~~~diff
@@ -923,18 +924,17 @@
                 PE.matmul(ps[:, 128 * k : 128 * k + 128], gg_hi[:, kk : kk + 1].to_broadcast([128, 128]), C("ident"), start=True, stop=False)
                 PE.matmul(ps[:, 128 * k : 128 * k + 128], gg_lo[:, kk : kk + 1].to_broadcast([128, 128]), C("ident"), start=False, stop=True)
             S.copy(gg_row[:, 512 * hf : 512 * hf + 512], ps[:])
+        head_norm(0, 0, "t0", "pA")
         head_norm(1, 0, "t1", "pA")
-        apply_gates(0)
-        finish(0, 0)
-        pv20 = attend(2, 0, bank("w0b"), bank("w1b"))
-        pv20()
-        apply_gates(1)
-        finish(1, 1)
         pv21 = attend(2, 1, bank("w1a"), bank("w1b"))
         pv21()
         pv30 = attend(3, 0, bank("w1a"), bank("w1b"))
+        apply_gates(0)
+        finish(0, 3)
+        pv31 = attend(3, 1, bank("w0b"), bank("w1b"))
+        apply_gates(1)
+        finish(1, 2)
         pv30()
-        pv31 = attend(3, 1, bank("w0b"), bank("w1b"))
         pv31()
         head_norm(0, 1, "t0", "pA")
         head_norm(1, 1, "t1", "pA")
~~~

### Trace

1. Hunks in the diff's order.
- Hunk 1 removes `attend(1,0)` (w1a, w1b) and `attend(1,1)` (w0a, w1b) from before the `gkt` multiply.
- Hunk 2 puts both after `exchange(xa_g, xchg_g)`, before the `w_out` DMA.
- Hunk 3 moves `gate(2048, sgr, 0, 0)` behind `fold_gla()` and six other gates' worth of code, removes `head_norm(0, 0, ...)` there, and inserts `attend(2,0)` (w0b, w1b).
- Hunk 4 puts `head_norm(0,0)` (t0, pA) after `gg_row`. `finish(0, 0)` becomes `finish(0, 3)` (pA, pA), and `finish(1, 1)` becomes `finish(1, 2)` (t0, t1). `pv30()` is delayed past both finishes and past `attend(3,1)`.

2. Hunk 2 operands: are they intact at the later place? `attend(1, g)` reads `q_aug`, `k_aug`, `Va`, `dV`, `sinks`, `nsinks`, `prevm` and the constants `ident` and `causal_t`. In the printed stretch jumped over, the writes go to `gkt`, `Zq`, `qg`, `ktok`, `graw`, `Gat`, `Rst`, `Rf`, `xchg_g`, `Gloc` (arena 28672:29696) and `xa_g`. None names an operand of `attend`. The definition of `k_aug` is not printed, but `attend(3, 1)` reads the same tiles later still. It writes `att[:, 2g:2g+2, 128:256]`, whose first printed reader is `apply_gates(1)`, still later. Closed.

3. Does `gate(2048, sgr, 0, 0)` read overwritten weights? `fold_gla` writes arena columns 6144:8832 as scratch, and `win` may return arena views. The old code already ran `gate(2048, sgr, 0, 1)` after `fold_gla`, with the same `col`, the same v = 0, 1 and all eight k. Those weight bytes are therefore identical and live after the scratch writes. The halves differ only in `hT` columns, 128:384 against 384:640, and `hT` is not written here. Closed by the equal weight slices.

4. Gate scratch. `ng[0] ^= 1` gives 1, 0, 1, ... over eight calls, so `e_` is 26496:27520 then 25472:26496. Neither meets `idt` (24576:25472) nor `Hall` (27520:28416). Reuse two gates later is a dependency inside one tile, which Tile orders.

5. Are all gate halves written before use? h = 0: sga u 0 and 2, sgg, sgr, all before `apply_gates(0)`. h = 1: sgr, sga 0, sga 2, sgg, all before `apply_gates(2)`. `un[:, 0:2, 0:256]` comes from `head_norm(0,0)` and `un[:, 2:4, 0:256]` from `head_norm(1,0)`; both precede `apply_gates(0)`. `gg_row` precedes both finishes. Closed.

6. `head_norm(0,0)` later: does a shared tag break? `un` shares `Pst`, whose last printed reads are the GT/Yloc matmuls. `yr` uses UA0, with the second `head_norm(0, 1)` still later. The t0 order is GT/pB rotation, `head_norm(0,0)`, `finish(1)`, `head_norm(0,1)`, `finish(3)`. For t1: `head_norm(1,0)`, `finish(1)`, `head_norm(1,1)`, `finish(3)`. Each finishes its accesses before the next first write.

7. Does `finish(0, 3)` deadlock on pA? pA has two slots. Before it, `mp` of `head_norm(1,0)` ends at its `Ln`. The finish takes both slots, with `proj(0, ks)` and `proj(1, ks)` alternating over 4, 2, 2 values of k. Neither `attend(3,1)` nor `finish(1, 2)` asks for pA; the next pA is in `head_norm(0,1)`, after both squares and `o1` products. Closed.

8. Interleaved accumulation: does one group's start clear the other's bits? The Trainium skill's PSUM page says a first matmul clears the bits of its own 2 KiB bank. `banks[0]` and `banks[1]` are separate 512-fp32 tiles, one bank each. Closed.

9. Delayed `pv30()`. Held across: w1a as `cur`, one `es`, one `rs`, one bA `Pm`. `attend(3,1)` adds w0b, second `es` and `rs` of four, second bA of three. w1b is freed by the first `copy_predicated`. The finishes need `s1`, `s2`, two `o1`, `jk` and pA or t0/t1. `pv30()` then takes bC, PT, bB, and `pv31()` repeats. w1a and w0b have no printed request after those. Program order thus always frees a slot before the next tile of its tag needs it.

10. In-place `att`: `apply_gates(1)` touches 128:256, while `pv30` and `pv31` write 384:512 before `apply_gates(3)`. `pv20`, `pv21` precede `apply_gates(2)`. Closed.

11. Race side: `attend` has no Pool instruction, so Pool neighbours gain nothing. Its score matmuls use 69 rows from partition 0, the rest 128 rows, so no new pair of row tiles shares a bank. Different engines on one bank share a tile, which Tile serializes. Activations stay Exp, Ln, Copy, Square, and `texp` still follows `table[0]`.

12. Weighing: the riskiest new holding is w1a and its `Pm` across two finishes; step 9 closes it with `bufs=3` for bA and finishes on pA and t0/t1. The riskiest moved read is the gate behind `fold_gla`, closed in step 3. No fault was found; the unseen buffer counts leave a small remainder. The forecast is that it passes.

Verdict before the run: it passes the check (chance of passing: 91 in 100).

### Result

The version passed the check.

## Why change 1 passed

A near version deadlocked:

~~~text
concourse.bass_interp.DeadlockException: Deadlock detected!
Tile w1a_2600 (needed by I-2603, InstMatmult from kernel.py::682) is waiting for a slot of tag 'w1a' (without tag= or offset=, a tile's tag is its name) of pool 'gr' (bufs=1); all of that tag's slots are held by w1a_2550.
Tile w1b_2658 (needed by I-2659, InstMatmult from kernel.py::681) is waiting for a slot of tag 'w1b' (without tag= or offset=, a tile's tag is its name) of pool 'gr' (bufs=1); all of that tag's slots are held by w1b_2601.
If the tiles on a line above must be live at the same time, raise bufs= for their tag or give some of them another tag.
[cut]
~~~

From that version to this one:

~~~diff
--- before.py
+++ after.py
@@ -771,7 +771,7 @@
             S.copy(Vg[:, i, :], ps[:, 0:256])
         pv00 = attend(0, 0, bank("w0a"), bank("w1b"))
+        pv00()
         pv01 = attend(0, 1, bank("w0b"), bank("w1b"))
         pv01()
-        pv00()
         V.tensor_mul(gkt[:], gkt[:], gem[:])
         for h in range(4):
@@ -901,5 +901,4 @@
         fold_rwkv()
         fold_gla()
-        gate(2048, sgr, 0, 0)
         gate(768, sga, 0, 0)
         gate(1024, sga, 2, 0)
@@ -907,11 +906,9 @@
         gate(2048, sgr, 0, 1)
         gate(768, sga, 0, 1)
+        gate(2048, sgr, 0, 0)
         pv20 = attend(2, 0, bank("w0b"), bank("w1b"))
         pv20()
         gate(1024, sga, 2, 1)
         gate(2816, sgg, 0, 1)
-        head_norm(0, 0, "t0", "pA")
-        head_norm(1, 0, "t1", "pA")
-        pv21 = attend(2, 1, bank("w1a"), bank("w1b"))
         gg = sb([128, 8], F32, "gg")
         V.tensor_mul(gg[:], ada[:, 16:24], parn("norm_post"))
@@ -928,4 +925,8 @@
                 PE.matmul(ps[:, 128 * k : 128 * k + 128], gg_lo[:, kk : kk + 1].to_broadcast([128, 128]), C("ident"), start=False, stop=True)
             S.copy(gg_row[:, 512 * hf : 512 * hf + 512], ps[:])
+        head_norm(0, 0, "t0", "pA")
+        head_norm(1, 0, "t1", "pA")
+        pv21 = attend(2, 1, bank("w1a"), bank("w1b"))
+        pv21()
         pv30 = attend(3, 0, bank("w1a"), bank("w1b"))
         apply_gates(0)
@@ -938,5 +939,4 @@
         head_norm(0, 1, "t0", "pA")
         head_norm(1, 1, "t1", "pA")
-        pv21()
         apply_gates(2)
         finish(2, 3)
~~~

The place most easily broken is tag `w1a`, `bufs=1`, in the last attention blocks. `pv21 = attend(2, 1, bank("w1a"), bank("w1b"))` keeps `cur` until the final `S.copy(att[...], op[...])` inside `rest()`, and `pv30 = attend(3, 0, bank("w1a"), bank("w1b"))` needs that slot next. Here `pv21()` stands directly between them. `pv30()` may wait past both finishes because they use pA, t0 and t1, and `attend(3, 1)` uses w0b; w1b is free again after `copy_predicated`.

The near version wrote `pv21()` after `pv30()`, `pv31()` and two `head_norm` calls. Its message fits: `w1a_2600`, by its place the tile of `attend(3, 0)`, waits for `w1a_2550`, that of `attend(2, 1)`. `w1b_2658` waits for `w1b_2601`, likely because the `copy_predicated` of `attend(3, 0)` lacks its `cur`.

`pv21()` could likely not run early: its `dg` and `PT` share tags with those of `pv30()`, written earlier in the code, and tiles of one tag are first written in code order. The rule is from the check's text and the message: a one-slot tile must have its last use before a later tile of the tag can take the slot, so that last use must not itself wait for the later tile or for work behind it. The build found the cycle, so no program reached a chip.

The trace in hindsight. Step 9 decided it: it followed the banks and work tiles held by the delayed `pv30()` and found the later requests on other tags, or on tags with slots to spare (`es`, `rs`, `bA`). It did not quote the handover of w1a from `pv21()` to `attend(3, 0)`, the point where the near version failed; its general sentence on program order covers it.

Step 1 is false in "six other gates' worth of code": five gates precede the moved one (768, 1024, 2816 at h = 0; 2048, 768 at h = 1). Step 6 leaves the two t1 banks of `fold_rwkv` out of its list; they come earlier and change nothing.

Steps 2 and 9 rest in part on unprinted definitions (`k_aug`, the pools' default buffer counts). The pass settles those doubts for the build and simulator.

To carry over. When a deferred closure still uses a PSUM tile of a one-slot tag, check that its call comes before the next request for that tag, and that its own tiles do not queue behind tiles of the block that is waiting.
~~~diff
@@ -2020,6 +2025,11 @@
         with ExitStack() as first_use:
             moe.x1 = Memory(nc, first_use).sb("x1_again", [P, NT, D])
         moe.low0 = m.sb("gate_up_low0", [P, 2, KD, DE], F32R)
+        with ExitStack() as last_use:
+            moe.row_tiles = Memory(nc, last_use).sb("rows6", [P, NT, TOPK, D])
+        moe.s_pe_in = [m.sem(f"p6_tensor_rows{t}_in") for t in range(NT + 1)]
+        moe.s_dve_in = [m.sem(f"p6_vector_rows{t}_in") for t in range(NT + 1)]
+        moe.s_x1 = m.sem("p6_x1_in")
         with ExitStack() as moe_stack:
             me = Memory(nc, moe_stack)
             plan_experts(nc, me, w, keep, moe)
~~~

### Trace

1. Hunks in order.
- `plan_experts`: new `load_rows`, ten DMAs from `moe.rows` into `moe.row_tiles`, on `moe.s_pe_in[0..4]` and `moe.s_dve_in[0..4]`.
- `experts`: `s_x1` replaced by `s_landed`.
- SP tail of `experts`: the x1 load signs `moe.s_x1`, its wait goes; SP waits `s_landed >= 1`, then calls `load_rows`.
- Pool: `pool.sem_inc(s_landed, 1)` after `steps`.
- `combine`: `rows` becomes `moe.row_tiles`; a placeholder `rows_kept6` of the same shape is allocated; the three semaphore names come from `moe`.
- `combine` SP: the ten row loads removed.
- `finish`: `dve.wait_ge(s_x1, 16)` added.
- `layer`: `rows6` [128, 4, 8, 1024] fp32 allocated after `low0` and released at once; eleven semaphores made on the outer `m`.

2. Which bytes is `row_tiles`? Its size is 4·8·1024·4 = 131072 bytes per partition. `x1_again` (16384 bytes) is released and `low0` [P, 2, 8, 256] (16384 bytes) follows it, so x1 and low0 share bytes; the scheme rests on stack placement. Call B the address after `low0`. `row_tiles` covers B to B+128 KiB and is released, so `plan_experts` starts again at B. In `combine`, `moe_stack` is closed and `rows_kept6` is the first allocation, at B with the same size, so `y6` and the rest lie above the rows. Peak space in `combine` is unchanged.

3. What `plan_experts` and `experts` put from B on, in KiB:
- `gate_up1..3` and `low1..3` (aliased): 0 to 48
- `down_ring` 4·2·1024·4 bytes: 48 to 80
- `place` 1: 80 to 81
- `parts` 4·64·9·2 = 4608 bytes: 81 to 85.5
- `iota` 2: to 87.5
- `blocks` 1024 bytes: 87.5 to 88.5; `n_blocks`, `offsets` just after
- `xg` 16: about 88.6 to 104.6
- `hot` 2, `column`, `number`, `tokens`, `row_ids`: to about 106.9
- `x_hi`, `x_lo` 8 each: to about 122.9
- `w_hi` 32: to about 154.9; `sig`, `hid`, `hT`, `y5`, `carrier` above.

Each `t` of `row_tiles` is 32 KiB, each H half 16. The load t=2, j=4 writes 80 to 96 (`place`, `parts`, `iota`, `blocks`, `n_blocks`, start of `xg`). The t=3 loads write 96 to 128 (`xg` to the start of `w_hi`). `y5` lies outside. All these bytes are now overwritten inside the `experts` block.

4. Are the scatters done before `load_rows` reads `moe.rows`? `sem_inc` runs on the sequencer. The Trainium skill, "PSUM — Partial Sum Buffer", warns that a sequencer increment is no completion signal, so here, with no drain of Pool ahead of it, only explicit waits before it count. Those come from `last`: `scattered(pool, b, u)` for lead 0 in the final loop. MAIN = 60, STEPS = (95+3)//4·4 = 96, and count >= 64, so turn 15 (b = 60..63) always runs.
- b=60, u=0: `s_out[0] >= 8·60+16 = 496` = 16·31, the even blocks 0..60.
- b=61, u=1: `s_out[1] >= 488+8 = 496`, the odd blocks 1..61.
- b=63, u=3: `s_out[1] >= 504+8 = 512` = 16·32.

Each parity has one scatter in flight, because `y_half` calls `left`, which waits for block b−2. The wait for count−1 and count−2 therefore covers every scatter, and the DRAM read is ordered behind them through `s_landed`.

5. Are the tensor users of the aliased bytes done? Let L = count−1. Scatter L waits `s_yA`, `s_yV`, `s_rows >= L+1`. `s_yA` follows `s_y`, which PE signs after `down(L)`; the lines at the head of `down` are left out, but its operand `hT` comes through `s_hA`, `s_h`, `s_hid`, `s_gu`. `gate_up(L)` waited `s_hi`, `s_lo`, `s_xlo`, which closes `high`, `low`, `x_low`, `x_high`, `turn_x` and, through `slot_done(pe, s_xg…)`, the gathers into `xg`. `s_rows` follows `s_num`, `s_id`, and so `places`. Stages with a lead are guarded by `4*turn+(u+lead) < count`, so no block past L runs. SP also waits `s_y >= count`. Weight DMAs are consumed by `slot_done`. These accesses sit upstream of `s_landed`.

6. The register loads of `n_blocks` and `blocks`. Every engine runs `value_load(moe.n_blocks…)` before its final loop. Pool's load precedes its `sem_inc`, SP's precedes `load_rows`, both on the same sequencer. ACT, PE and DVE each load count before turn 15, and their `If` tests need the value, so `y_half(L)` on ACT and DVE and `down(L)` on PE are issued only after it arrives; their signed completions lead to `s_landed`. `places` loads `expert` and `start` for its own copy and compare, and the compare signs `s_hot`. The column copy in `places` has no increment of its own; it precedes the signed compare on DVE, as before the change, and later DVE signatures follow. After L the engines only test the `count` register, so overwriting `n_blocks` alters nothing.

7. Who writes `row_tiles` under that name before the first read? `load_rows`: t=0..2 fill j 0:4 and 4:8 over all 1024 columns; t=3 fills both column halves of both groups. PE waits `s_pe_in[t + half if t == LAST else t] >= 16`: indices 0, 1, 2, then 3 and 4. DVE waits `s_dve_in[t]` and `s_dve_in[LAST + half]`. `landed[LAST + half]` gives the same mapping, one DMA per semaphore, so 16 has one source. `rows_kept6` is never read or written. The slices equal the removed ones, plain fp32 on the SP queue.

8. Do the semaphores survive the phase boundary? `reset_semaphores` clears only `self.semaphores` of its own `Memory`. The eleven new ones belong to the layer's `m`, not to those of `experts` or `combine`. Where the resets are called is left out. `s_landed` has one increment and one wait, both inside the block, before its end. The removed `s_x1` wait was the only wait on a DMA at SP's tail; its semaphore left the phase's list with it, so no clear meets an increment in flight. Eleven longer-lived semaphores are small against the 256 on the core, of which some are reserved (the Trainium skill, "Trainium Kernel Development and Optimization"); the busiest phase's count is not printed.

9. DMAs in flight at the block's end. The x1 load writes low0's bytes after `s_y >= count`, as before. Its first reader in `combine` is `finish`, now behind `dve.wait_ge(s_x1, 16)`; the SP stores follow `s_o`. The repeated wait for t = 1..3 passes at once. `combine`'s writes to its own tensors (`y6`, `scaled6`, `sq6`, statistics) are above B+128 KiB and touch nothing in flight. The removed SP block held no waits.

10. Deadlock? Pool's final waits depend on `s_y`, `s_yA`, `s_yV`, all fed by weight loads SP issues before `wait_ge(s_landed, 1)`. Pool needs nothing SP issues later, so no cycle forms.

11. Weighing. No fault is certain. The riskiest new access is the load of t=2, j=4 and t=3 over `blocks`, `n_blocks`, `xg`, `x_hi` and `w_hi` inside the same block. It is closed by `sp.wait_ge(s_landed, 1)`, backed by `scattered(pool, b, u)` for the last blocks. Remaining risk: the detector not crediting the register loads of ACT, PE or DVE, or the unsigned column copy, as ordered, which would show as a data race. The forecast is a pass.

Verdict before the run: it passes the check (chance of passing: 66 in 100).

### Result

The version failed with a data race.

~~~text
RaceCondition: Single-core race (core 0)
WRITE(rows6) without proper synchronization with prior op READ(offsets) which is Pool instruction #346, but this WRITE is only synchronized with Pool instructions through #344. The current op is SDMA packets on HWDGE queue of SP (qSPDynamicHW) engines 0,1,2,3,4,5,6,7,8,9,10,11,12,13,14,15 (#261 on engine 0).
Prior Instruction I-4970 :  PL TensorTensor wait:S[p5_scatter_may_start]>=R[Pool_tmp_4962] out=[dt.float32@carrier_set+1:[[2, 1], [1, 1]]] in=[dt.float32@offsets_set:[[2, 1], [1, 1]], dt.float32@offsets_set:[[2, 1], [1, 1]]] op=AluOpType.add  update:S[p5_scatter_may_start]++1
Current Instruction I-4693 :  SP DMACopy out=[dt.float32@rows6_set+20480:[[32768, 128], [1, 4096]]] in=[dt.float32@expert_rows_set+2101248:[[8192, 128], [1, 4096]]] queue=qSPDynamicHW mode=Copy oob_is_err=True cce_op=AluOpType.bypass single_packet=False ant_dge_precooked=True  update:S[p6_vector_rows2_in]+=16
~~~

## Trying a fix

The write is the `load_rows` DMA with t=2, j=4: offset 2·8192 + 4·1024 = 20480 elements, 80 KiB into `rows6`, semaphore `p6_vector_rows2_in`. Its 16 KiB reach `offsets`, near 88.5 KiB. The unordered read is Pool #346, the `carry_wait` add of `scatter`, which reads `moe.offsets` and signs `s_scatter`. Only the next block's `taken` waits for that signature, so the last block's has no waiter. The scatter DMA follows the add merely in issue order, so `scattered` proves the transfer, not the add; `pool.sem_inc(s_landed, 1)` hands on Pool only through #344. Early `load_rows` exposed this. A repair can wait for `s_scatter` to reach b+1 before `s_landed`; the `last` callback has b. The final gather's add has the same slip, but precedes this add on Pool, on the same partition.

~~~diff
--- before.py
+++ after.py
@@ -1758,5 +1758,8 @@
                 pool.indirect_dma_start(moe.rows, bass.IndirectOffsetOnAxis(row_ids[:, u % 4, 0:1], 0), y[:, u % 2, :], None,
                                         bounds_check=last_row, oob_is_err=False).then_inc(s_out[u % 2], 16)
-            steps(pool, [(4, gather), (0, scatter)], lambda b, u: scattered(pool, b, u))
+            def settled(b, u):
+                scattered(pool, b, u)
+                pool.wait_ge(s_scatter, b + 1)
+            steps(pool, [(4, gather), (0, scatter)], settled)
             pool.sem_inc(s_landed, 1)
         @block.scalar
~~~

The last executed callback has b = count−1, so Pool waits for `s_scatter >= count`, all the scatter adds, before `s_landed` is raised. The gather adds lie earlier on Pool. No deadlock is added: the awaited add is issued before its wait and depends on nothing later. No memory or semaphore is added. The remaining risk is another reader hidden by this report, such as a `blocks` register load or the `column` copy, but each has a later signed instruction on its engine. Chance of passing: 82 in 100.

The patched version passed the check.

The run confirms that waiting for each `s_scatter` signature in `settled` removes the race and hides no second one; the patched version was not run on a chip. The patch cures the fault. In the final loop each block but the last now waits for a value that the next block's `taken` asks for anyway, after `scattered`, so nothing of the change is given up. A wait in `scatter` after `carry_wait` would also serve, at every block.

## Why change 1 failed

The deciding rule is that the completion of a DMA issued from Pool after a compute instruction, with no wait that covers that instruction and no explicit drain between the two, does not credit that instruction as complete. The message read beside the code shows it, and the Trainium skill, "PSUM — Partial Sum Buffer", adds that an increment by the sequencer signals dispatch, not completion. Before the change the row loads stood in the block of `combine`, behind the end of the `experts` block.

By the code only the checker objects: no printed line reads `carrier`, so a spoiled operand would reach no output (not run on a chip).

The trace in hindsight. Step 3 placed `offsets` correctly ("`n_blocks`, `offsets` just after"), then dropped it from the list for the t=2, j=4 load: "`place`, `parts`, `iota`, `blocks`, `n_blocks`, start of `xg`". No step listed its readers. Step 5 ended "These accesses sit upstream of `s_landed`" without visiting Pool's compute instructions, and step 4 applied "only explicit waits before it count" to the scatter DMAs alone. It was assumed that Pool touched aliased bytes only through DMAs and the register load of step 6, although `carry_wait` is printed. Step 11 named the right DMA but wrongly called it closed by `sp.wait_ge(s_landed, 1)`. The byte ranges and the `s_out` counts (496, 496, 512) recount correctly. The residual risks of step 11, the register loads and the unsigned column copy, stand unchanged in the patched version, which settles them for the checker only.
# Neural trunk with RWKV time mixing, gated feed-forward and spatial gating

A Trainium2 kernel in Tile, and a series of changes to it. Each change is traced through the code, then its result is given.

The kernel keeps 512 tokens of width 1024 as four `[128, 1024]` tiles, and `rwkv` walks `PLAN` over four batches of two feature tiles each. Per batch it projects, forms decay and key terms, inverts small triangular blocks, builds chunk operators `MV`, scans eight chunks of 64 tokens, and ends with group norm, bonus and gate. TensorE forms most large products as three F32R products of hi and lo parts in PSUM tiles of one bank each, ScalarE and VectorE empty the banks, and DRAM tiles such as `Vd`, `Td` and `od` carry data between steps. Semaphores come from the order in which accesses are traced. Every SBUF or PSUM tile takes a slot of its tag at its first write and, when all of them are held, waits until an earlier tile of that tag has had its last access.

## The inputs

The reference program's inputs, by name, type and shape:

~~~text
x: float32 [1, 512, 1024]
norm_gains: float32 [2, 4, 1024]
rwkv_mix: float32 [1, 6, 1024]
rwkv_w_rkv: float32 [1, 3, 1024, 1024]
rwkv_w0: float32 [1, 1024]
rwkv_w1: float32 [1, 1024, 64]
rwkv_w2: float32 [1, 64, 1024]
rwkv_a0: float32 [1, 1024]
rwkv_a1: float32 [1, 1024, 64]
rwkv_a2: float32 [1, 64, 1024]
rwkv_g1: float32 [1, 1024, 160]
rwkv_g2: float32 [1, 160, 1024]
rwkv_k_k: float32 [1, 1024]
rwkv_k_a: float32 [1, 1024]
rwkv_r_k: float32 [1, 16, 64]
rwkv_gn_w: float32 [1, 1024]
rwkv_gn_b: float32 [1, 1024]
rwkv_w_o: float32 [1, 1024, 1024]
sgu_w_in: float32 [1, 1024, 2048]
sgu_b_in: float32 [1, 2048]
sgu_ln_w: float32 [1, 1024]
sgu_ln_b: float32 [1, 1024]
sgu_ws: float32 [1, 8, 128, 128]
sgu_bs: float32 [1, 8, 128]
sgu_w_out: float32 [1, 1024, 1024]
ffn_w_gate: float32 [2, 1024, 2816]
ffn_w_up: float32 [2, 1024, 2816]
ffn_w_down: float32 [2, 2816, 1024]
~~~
━━━━━━
◆ What needs to be done
List the lines of the records where "becomes" occurs.

◆ Answer box
- Hunk 4 puts `head_norm(0,0)` (t0, pA) after `gg_row`. `finish(0, 0)` becomes `finish(0, 3)` (pA, pA), and `finish(1, 1)` becomes `finish(1, 2)` (t0, t1). `pv30()` is delayed past both finishes and past `attend(3,1)`.
- `combine`: `rows` becomes `moe.row_tiles`; a placeholder `rows_kept6` of the same shape is allocated; the three semaphore names come from `moe`.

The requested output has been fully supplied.